===== RECORDS TO PROCESS

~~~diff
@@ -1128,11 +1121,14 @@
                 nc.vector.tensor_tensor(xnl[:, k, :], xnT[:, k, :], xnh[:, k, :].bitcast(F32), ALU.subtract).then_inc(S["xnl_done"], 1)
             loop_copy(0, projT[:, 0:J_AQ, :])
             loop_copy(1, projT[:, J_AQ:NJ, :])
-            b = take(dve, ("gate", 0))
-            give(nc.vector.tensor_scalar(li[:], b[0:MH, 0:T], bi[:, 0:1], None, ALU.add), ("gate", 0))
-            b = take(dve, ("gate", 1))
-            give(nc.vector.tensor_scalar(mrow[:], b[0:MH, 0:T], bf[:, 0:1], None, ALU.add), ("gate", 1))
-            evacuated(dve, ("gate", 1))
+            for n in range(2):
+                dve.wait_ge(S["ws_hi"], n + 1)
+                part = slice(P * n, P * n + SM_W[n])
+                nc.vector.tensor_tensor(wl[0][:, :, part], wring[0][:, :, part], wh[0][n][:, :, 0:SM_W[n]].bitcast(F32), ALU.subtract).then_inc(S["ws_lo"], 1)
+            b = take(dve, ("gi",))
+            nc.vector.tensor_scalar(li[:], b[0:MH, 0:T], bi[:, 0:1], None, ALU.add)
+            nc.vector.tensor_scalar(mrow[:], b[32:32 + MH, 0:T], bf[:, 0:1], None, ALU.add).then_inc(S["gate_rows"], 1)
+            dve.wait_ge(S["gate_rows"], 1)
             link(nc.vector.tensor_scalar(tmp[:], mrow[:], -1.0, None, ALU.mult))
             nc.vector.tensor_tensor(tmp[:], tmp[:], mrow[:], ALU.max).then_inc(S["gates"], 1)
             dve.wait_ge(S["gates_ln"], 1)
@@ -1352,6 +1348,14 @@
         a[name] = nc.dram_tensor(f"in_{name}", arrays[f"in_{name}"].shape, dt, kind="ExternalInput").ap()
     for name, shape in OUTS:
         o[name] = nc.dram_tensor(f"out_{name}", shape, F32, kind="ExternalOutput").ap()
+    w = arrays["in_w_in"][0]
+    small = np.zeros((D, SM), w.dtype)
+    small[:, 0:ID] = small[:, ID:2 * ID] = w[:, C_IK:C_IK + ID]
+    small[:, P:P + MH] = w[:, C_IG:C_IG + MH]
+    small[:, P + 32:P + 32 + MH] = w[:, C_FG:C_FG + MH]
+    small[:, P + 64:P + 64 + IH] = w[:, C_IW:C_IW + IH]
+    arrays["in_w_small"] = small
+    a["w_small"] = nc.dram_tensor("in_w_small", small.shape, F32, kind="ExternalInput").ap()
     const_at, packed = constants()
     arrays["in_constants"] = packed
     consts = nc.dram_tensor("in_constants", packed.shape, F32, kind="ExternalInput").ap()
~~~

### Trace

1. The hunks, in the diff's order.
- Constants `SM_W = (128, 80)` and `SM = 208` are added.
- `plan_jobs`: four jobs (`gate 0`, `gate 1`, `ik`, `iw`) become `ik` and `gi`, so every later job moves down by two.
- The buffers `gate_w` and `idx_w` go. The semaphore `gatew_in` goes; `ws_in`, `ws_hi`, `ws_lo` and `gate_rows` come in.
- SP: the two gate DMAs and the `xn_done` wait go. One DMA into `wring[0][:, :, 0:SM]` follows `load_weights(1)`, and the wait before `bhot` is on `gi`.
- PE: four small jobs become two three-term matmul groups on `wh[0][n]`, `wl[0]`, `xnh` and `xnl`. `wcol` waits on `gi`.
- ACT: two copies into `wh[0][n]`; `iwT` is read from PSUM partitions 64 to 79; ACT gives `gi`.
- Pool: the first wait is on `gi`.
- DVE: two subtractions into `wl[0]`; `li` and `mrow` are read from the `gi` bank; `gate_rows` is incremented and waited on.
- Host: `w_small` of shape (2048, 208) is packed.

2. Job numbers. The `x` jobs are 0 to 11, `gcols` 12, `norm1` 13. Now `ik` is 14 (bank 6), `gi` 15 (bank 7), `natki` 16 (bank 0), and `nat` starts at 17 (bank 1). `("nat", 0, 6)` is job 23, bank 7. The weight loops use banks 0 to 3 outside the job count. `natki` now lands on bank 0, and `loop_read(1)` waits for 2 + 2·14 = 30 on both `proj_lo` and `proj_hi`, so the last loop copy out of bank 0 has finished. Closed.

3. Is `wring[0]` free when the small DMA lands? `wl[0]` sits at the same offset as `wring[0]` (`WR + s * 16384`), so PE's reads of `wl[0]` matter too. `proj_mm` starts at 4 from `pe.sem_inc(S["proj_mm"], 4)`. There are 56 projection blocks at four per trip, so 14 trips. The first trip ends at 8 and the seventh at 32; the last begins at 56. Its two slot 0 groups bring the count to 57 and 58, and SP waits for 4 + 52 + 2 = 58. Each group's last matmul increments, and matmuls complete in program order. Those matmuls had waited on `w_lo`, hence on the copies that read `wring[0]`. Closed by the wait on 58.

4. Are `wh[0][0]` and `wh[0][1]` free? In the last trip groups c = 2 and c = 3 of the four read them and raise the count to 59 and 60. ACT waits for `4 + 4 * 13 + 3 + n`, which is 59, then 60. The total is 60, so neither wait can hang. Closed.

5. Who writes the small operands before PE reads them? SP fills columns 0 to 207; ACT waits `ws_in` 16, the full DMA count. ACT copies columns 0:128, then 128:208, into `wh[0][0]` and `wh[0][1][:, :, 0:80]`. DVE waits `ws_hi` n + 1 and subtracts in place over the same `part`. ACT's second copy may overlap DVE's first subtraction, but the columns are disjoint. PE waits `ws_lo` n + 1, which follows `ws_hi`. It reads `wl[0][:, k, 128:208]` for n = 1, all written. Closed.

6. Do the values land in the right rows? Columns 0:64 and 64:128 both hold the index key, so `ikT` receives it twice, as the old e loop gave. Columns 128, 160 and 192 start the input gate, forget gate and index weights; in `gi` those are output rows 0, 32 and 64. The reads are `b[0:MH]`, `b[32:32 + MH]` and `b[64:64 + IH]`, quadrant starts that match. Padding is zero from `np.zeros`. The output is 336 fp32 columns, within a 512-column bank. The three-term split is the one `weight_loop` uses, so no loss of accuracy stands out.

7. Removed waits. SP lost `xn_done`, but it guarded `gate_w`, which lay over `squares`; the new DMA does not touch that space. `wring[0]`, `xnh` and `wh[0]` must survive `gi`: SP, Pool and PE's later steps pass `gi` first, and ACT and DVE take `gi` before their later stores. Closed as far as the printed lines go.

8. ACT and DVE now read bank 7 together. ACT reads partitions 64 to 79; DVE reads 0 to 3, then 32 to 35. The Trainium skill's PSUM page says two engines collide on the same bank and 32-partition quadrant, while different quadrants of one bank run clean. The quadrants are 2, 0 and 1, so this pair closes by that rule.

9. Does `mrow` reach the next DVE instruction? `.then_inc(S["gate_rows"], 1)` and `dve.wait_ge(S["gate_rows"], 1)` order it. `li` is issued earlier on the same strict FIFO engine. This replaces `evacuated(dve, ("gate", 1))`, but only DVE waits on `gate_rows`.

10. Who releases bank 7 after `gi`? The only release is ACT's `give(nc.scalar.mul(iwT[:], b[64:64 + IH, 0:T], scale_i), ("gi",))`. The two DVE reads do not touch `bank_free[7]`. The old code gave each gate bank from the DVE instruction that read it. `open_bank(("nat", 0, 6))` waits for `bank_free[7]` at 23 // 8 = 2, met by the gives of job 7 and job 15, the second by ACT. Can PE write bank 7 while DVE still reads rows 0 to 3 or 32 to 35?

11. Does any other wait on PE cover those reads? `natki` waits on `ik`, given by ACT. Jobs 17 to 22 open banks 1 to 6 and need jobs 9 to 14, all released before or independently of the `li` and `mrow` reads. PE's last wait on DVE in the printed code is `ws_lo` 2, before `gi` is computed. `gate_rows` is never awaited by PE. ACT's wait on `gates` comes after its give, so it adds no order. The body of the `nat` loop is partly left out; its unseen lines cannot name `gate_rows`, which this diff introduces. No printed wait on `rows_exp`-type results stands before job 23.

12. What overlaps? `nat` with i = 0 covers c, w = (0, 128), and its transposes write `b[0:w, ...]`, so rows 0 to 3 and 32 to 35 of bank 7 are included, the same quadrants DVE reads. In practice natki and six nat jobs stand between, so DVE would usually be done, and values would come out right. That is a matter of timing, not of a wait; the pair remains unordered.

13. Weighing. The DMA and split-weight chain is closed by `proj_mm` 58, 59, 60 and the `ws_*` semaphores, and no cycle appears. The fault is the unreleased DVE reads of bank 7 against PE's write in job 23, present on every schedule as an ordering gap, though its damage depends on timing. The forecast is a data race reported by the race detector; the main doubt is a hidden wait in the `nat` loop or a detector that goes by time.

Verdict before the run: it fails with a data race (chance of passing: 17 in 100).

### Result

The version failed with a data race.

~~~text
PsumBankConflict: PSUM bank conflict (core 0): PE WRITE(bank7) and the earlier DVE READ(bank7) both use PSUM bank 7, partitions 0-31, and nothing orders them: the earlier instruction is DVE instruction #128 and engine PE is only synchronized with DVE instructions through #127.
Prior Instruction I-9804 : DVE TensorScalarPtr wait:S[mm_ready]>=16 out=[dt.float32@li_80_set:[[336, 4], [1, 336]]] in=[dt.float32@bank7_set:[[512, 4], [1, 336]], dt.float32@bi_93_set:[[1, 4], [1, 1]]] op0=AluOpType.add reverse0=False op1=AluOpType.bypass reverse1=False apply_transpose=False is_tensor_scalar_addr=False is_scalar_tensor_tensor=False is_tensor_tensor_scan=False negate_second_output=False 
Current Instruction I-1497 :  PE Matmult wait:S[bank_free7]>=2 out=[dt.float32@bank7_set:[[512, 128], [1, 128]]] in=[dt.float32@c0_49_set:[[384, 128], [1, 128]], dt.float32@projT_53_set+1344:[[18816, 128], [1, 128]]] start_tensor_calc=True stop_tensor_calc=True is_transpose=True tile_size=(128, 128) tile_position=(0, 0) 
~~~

==========

Each line in the listing above that includes "while" is to be copied.

8. ACT and DVE now read bank 7 together. ACT reads partitions 64 to 79; DVE reads 0 to 3, then 32 to 35. The Trainium skill's PSUM page says two engines collide on the same bank and 32-partition quadrant, while different quadrants of one bank run clean. The quadrants are 2, 0 and 1, so this pair closes by that rule.
10. Who releases bank 7 after `gi`? The only release is ACT's `give(nc.scalar.mul(iwT[:], b[64:64 + IH, 0:T], scale_i), ("gi",))`. The two DVE reads do not touch `bank_free[7]`. The old code gave each gate bank from the DVE instruction that read it. `open_bank(("nat", 0, 6))` waits for `bank_free[7]` at 23 // 8 = 2, met by the gives of job 7 and job 15, the second by ACT. Can PE write bank 7 while DVE still reads rows 0 to 3 or 32 to 35?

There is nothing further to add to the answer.